Records from a data source
Segment Open
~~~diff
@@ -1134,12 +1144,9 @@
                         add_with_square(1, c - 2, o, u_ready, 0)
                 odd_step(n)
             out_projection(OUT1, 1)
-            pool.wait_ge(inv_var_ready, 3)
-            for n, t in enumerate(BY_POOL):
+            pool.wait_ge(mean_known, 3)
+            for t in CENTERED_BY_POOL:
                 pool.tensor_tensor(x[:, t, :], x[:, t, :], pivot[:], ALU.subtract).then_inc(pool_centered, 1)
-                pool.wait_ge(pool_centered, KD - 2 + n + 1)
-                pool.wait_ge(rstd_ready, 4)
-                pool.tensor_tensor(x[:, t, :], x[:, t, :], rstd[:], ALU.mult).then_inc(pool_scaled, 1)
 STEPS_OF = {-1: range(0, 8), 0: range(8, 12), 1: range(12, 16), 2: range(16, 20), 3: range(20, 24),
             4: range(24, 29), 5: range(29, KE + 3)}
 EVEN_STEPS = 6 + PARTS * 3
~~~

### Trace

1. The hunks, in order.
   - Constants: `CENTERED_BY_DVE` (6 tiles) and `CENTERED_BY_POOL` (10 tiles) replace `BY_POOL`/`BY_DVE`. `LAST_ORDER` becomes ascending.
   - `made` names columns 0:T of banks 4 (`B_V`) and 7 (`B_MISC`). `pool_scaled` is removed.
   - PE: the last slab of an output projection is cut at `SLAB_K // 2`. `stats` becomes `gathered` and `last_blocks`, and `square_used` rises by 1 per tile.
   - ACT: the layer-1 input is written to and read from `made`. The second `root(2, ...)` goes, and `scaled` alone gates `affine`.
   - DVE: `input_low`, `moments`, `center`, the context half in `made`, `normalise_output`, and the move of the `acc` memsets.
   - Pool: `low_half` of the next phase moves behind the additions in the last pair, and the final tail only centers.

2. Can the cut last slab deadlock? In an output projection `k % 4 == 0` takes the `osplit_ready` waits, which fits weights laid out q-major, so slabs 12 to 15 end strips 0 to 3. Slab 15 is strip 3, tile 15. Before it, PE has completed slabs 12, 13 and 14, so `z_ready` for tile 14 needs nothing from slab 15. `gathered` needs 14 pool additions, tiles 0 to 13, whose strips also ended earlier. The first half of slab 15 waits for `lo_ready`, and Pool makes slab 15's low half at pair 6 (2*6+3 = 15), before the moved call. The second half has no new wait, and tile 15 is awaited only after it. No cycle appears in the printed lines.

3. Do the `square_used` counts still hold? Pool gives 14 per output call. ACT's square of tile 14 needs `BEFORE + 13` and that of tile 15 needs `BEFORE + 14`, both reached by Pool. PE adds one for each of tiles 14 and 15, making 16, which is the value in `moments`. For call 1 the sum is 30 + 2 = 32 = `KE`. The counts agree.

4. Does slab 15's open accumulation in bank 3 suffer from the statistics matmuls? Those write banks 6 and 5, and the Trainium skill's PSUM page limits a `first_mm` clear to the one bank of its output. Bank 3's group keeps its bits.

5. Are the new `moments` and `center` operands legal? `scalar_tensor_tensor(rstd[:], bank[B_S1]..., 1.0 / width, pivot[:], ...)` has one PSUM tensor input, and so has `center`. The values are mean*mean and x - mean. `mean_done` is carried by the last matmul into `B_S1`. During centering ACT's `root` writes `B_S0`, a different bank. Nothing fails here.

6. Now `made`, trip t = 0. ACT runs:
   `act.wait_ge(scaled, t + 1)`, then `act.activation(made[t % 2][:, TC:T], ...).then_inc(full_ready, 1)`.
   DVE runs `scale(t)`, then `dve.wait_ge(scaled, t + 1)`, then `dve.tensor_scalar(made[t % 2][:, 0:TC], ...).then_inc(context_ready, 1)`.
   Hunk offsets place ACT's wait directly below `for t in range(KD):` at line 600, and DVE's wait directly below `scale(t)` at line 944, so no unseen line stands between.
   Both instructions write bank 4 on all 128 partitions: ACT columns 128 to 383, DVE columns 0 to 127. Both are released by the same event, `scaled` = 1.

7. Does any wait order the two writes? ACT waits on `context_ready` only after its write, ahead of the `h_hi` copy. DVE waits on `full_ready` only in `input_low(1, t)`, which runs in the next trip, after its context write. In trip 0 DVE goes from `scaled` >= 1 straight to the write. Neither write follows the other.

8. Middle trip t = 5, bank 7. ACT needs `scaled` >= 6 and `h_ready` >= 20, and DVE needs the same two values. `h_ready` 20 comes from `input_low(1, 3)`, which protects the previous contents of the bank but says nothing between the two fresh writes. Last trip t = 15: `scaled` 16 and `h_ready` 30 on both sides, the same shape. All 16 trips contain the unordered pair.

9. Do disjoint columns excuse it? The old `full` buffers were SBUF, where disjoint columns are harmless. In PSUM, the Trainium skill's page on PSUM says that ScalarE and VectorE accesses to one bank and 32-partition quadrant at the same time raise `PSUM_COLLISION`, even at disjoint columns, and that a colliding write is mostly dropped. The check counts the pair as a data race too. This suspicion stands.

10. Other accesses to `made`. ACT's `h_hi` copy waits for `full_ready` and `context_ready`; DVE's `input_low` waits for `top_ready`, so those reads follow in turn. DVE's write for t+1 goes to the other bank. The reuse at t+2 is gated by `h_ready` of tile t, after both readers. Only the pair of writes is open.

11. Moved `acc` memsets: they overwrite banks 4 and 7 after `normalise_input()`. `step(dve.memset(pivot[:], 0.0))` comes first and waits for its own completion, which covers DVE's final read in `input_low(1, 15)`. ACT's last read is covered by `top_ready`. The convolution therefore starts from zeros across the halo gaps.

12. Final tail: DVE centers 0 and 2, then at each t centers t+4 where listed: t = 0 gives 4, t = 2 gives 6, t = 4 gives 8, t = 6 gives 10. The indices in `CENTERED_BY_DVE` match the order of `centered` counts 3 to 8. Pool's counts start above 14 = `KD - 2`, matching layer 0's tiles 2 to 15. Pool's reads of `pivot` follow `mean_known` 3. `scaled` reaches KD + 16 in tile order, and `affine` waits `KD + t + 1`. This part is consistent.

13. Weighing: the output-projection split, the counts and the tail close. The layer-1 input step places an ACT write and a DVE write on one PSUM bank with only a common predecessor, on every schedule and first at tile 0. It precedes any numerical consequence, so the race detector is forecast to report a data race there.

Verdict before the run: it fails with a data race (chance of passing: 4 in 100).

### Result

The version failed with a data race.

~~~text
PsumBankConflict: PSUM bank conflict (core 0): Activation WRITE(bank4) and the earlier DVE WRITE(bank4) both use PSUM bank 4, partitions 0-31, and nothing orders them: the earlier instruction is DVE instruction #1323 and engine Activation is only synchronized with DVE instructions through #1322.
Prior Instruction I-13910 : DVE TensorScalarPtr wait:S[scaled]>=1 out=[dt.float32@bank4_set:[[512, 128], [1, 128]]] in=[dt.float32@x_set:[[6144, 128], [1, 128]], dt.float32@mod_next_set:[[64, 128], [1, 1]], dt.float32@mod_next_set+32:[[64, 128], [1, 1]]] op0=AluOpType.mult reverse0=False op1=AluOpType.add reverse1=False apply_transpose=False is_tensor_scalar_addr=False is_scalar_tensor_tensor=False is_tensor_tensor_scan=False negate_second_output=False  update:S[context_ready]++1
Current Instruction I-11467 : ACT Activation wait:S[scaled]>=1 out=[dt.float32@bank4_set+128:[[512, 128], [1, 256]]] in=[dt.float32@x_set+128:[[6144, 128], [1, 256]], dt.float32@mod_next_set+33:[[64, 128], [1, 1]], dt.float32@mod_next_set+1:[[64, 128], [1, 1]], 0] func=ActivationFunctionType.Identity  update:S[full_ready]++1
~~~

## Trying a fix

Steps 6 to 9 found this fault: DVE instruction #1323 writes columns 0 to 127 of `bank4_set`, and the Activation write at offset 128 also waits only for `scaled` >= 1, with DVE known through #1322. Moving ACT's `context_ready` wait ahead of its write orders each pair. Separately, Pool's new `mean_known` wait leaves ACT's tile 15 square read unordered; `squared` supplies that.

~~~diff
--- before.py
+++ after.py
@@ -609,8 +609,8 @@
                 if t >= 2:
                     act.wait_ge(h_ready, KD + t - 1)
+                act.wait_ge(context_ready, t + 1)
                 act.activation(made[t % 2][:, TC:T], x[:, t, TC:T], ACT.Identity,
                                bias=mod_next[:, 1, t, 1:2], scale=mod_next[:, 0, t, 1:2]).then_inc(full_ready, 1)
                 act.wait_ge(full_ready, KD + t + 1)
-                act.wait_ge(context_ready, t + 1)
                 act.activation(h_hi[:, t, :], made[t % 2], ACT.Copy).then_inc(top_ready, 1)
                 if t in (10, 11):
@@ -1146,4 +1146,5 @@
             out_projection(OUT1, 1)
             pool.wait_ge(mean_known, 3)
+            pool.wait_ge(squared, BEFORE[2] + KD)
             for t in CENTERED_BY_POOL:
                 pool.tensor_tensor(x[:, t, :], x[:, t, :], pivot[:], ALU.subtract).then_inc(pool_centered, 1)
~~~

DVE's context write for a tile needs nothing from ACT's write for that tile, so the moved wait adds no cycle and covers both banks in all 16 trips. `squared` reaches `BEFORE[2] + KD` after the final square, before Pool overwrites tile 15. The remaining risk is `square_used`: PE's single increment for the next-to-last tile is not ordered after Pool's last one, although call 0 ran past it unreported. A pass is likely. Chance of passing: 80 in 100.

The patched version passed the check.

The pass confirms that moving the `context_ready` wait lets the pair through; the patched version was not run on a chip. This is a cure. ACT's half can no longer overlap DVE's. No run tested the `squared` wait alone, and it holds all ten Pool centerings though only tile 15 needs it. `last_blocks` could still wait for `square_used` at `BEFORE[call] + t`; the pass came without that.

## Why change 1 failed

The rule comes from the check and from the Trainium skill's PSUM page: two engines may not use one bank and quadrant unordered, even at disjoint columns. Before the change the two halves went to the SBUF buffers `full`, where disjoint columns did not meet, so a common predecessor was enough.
Segment Closed
▸ **TASK PROMPT**
From the records above, repeat exactly the lines from the one with "7. Does any" through the one with "10. Other accesses", both included.

▸ **OUTPUT**
7. Does any wait order the two writes? ACT waits on `context_ready` only after its write, ahead of the `h_hi` copy. DVE waits on `full_ready` only in `input_low(1, t)`, which runs in the next trip, after its context write. In trip 0 DVE goes from `scaled` >= 1 straight to the write. Neither write follows the other.

8. Middle trip t = 5, bank 7. ACT needs `scaled` >= 6 and `h_ready` >= 20, and DVE needs the same two values. `h_ready` 20 comes from `input_low(1, 3)`, which protects the previous contents of the bank but says nothing between the two fresh writes. Last trip t = 15: `scaled` 16 and `h_ready` 30 on both sides, the same shape. All 16 trips contain the unordered pair.

9. Do disjoint columns excuse it? The old `full` buffers were SBUF, where disjoint columns are harmless. In PSUM, the Trainium skill's page on PSUM says that ScalarE and VectorE accesses to one bank and 32-partition quadrant at the same time raise `PSUM_COLLISION`, even at disjoint columns, and that a colliding write is mostly dropped. The check counts the pair as a data race too. This suspicion stands.

10. Other accesses to `made`. ACT's `h_hi` copy waits for `full_ready` and `context_ready`; DVE's `input_low` waits for `top_ready`, so those reads follow in turn. DVE's write for t+1 goes to the other bank. The reuse at t+2 is gated by `h_ready` of tile t, after both readers. Only the pair of writes is open.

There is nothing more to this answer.